PROBLEM TO WORK ON>
Starting with the line that contains "weight columns become" and stopping after the line that contains "is left out.", return each line below exactly as written, with no others.

DATA FOR REVIEW>
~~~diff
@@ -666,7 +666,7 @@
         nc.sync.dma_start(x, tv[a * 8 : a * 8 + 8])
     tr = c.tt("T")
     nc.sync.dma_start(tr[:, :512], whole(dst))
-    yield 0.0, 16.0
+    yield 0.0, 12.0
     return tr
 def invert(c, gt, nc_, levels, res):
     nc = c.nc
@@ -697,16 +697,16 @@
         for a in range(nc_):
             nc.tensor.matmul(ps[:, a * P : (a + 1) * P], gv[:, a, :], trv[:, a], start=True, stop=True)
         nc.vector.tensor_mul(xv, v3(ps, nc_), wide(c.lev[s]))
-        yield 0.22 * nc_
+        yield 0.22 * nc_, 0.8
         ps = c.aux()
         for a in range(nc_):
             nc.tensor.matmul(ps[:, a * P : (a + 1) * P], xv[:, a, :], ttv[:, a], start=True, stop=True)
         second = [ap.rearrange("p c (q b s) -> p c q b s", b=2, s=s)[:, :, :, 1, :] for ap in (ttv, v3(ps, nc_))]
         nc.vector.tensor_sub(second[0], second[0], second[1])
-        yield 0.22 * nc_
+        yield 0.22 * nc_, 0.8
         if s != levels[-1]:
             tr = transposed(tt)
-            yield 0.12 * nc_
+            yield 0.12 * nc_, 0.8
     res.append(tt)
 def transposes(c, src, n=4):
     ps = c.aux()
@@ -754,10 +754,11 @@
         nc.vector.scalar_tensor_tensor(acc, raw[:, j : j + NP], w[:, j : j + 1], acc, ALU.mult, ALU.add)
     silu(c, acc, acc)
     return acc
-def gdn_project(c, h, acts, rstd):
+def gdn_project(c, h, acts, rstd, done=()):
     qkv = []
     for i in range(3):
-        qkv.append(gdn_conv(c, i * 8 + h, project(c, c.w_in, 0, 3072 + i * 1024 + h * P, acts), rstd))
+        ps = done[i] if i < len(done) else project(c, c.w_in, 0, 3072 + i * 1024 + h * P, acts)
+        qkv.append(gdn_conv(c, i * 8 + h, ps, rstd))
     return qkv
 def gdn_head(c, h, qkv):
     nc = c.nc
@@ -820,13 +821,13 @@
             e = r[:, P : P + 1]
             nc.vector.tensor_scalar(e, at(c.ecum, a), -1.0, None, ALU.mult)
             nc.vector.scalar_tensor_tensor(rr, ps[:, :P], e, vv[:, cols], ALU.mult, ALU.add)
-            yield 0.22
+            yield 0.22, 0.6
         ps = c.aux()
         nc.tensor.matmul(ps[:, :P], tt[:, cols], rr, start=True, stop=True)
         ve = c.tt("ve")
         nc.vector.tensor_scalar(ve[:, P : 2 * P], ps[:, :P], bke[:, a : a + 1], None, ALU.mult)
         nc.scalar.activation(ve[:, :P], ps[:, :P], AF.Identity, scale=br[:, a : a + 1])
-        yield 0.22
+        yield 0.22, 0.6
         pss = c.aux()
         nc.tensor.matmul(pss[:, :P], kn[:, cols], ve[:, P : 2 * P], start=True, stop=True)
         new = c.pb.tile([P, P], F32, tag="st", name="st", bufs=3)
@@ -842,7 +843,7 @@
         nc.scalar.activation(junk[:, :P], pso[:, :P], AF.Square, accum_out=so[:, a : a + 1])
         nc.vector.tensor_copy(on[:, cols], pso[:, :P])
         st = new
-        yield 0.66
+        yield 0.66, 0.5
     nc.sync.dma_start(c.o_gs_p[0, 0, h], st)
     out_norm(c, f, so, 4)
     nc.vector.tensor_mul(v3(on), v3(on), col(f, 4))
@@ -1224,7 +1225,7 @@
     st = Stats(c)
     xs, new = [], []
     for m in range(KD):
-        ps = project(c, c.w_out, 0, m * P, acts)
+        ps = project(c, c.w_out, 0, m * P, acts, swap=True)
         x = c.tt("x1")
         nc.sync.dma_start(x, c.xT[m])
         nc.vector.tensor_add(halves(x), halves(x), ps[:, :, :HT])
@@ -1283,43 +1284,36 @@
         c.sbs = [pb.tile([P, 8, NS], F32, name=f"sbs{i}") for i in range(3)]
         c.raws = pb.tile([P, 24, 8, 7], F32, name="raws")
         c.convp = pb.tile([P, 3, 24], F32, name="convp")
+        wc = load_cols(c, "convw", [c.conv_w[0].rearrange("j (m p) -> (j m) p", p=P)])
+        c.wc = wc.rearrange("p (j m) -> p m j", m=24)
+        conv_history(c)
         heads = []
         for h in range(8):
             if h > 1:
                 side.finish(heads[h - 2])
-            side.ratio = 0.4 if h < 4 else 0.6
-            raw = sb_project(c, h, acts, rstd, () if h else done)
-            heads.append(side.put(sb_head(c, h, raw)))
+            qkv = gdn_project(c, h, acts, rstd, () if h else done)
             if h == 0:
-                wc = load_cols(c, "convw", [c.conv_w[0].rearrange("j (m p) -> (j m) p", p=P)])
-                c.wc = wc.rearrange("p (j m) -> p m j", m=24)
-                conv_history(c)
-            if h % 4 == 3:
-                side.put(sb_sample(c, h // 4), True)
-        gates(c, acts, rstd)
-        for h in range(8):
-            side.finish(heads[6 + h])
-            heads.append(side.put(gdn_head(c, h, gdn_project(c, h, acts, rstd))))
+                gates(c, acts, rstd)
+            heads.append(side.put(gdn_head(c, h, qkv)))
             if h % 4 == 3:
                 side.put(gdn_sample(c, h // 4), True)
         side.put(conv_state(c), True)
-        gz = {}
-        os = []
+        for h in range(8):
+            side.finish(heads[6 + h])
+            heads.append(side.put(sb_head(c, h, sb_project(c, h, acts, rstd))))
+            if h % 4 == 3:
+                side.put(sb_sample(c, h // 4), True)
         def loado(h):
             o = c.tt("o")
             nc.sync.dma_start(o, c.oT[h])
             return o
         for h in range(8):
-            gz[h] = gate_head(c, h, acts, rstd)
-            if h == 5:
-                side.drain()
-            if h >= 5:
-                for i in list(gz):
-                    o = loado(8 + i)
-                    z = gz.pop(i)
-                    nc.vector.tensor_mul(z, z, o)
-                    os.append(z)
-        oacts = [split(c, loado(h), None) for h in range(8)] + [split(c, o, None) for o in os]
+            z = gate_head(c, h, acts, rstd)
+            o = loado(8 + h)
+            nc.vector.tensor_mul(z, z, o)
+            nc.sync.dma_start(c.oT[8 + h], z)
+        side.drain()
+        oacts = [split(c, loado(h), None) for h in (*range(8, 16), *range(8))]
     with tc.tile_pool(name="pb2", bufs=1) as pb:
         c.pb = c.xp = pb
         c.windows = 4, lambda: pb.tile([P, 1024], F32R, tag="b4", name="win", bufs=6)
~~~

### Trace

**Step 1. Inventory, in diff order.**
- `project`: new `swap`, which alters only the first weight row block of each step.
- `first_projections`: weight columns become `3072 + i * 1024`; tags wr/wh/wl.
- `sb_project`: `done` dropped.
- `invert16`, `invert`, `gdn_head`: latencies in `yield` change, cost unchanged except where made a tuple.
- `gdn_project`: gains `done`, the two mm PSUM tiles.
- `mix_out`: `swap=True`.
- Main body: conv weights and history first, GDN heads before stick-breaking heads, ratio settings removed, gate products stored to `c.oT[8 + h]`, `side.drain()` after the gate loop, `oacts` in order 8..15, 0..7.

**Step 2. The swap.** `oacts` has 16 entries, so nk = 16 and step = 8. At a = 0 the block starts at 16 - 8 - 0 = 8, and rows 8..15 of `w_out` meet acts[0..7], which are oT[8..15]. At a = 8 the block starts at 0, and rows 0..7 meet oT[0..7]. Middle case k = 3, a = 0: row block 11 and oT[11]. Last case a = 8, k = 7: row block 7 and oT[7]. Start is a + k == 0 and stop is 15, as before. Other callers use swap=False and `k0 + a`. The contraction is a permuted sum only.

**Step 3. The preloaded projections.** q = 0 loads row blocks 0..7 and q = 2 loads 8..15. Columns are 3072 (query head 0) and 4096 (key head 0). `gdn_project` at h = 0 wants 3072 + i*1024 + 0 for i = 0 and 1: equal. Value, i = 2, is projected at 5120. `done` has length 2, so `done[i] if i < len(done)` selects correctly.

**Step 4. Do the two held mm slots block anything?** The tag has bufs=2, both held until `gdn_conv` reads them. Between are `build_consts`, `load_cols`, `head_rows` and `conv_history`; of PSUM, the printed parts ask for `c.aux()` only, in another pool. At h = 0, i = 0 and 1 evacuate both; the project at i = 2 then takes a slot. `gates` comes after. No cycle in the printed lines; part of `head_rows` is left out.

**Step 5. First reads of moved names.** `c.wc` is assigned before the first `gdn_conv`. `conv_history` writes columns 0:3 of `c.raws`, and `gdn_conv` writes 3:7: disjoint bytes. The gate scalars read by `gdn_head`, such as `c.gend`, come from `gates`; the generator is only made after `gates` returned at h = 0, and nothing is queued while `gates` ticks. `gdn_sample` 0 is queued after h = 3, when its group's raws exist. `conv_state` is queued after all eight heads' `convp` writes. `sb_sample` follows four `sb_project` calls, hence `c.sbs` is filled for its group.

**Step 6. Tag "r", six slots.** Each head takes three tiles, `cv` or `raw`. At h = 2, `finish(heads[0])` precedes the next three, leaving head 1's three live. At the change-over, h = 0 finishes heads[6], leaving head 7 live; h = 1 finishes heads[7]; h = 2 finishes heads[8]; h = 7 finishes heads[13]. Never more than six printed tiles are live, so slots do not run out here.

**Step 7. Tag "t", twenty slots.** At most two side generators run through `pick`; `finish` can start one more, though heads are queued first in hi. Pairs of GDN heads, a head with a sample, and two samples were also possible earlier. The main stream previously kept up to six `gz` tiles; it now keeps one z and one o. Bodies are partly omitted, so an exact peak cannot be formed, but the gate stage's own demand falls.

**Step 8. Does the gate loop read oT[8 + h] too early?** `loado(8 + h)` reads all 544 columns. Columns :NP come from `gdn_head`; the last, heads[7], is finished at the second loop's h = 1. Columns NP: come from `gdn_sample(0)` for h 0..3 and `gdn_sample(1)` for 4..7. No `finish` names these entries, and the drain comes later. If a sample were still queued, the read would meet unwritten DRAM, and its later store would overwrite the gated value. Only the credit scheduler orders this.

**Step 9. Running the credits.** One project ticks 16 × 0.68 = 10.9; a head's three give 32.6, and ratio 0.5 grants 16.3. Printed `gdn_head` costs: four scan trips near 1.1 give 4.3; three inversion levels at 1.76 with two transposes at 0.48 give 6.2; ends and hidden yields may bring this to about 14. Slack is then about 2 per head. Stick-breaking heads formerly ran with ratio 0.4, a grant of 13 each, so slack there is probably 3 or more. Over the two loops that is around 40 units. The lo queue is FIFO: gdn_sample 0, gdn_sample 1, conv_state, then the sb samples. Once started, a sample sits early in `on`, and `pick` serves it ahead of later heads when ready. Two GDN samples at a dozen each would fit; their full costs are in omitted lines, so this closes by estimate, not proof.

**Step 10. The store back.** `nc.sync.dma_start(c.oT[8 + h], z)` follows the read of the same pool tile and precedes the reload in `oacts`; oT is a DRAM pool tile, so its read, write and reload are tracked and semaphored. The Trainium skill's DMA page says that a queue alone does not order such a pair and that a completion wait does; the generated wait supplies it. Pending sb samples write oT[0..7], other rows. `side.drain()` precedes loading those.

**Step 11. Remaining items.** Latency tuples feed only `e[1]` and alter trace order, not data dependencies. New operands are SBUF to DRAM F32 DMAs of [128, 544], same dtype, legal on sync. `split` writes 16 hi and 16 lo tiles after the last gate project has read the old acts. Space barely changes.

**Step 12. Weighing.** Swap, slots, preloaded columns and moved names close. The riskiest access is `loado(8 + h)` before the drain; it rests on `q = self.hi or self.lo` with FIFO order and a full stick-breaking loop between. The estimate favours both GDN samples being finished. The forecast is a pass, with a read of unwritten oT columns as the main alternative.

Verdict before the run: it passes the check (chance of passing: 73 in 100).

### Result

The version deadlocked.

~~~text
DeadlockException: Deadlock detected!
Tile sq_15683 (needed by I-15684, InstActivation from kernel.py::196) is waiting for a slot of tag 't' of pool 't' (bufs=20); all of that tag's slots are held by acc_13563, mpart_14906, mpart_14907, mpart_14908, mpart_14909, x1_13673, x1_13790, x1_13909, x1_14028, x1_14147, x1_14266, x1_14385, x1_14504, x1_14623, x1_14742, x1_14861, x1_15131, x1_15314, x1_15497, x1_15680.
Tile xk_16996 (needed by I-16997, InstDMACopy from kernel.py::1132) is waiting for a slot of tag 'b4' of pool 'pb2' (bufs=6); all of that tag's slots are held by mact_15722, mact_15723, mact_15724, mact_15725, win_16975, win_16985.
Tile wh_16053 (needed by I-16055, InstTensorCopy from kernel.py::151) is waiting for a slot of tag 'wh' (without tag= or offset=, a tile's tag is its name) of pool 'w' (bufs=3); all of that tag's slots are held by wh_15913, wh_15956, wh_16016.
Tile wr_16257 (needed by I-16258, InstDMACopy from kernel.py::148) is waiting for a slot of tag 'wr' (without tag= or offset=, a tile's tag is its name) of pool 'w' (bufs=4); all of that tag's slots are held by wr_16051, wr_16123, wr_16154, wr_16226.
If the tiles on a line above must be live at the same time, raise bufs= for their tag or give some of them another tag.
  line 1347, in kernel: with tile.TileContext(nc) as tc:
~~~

COMPLETED EXERCISE>
- `first_projections`: weight columns become `3072 + i * 1024`; tags wr/wh/wl.
- `sb_project`: `done` dropped.
- `invert16`, `invert`, `gdn_head`: latencies in `yield` change, cost unchanged except where made a tuple.
- `gdn_project`: gains `done`, the two mm PSUM tiles.
- `mix_out`: `swap=True`.
- Main body: conv weights and history first, GDN heads before stick-breaking heads, ratio settings removed, gate products stored to `c.oT[8 + h]`, `side.drain()` after the gate loop, `oacts` in order 8..15, 0..7.

**Step 2. The swap.** `oacts` has 16 entries, so nk = 16 and step = 8. At a = 0 the block starts at 16 - 8 - 0 = 8, and rows 8..15 of `w_out` meet acts[0..7], which are oT[8..15]. At a = 8 the block starts at 0, and rows 0..7 meet oT[0..7]. Middle case k = 3, a = 0: row block 11 and oT[11]. Last case a = 8, k = 7: row block 7 and oT[7]. Start is a + k == 0 and stop is 15, as before. Other callers use swap=False and `k0 + a`. The contraction is a permuted sum only.

**Step 3. The preloaded projections.** q = 0 loads row blocks 0..7 and q = 2 loads 8..15. Columns are 3072 (query head 0) and 4096 (key head 0). `gdn_project` at h = 0 wants 3072 + i*1024 + 0 for i = 0 and 1: equal. Value, i = 2, is projected at 5120. `done` has length 2, so `done[i] if i < len(done)` selects correctly.

**Step 4. Do the two held mm slots block anything?** The tag has bufs=2, both held until `gdn_conv` reads them. Between are `build_consts`, `load_cols`, `head_rows` and `conv_history`; of PSUM, the printed parts ask for `c.aux()` only, in another pool. At h = 0, i = 0 and 1 evacuate both; the project at i = 2 then takes a slot. `gates` comes after. No cycle in the printed lines; part of `head_rows` is left out.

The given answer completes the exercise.